• WHAT YOU NEED TO DO
Which lines below contain "starts"? Copy every one of them.

(Source data)
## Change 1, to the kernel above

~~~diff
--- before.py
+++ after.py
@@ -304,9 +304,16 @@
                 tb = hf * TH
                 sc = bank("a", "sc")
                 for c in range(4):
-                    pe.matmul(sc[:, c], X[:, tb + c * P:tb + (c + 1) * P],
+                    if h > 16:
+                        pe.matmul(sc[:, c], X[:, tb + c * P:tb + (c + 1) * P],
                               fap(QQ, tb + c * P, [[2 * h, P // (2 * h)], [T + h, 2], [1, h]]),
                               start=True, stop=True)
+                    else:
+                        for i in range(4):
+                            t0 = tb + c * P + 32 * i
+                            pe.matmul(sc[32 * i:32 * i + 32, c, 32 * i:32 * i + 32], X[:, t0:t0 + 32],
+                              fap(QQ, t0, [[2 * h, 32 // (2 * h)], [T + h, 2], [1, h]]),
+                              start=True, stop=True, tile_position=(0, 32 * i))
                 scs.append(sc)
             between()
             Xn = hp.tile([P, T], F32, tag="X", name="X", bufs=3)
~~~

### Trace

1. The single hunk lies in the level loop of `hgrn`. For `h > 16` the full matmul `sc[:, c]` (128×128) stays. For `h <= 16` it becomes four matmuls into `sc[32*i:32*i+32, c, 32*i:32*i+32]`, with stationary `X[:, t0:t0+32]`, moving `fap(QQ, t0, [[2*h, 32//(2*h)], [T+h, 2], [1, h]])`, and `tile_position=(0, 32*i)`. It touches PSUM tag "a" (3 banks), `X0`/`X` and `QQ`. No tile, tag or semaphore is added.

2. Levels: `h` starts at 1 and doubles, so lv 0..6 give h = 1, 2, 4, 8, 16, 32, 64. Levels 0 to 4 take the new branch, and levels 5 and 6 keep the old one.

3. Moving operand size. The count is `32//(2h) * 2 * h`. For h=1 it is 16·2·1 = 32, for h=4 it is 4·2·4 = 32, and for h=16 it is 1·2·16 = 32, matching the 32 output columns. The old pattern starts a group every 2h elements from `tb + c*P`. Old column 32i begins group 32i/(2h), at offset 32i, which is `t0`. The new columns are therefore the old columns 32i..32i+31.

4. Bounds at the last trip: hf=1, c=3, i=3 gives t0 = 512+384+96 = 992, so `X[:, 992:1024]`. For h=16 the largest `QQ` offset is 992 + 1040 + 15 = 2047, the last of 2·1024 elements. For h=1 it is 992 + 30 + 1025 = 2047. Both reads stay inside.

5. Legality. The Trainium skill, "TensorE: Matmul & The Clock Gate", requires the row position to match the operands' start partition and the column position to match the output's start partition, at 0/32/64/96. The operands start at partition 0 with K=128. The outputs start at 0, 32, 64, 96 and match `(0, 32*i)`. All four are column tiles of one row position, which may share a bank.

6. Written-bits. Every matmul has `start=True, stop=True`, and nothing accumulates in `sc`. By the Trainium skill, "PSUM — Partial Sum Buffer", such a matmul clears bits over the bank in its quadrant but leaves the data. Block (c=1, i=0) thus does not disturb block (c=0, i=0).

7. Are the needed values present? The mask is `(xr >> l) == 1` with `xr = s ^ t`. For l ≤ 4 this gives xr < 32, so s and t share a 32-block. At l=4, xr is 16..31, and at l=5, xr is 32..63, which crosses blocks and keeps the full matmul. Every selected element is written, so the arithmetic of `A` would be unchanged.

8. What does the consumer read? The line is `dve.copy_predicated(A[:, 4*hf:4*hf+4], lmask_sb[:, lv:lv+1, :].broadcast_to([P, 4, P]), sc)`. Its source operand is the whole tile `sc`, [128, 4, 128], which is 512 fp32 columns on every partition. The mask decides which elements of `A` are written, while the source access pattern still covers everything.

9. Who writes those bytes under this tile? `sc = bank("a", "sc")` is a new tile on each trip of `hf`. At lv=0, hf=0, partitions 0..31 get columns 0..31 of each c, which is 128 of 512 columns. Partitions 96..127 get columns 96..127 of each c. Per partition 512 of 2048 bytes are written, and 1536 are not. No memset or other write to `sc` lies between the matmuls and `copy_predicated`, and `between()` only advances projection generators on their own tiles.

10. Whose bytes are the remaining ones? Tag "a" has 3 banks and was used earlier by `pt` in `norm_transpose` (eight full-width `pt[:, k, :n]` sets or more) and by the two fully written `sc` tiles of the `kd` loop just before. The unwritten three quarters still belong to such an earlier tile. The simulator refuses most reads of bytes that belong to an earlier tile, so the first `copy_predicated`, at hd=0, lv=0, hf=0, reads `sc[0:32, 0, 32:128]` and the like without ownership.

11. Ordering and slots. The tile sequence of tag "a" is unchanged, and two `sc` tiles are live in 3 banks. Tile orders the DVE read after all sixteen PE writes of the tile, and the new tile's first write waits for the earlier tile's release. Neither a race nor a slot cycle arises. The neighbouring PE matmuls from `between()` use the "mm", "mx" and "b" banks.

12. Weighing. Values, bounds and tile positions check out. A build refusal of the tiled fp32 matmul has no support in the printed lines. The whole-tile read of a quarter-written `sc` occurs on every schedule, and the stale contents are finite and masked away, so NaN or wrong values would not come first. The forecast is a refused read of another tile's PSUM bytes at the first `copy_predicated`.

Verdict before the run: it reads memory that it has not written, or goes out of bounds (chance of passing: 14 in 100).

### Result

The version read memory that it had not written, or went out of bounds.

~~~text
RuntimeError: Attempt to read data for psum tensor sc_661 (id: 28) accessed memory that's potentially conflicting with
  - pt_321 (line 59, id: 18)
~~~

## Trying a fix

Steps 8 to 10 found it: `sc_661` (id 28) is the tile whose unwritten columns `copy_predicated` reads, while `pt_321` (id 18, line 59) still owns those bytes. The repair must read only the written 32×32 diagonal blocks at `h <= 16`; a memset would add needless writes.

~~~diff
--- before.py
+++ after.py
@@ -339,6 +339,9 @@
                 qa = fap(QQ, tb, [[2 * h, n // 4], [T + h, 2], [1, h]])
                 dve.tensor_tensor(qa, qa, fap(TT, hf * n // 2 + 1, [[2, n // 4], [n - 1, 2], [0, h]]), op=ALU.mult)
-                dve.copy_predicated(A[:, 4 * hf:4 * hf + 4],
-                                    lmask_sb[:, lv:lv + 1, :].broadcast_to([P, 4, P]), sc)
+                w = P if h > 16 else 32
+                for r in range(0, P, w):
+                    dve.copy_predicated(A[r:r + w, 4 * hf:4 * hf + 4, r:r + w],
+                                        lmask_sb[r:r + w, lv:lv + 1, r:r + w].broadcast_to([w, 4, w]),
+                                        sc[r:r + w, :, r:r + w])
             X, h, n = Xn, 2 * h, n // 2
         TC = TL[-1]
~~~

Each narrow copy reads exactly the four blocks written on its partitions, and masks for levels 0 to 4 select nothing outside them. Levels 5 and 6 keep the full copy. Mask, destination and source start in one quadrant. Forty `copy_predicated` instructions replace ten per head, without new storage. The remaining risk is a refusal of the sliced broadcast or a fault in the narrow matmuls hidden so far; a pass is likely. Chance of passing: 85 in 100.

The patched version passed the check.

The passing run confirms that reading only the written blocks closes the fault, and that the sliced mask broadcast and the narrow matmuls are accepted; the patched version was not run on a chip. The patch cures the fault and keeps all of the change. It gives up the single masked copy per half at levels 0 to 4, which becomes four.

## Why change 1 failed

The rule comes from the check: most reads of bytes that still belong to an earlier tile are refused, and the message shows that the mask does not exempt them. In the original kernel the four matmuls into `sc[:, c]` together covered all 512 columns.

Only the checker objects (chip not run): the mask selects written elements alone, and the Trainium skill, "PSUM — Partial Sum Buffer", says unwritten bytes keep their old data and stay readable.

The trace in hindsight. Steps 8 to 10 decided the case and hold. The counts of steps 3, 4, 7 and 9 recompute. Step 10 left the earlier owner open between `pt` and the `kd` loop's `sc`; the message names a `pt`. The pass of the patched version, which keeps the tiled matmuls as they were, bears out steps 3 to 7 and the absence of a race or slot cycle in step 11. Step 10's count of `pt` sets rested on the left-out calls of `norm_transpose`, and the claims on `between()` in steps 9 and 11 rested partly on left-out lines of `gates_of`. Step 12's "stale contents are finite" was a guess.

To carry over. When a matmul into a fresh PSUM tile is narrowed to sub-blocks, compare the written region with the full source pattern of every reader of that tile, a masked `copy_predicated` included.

• SOLUTION TO THE EXERCISE
2. Levels: `h` starts at 1 and doubles, so lv 0..6 give h = 1, 2, 4, 8, 16, 32, 64. Levels 0 to 4 take the new branch, and levels 5 and 6 keep the old one.
3. Moving operand size. The count is `32//(2h) * 2 * h`. For h=1 it is 16·2·1 = 32, for h=4 it is 4·2·4 = 32, and for h=16 it is 1·2·16 = 32, matching the 32 output columns. The old pattern starts a group every 2h elements from `tb + c*P`. Old column 32i begins group 32i/(2h), at offset 32i, which is `t0`. The new columns are therefore the old columns 32i..32i+31.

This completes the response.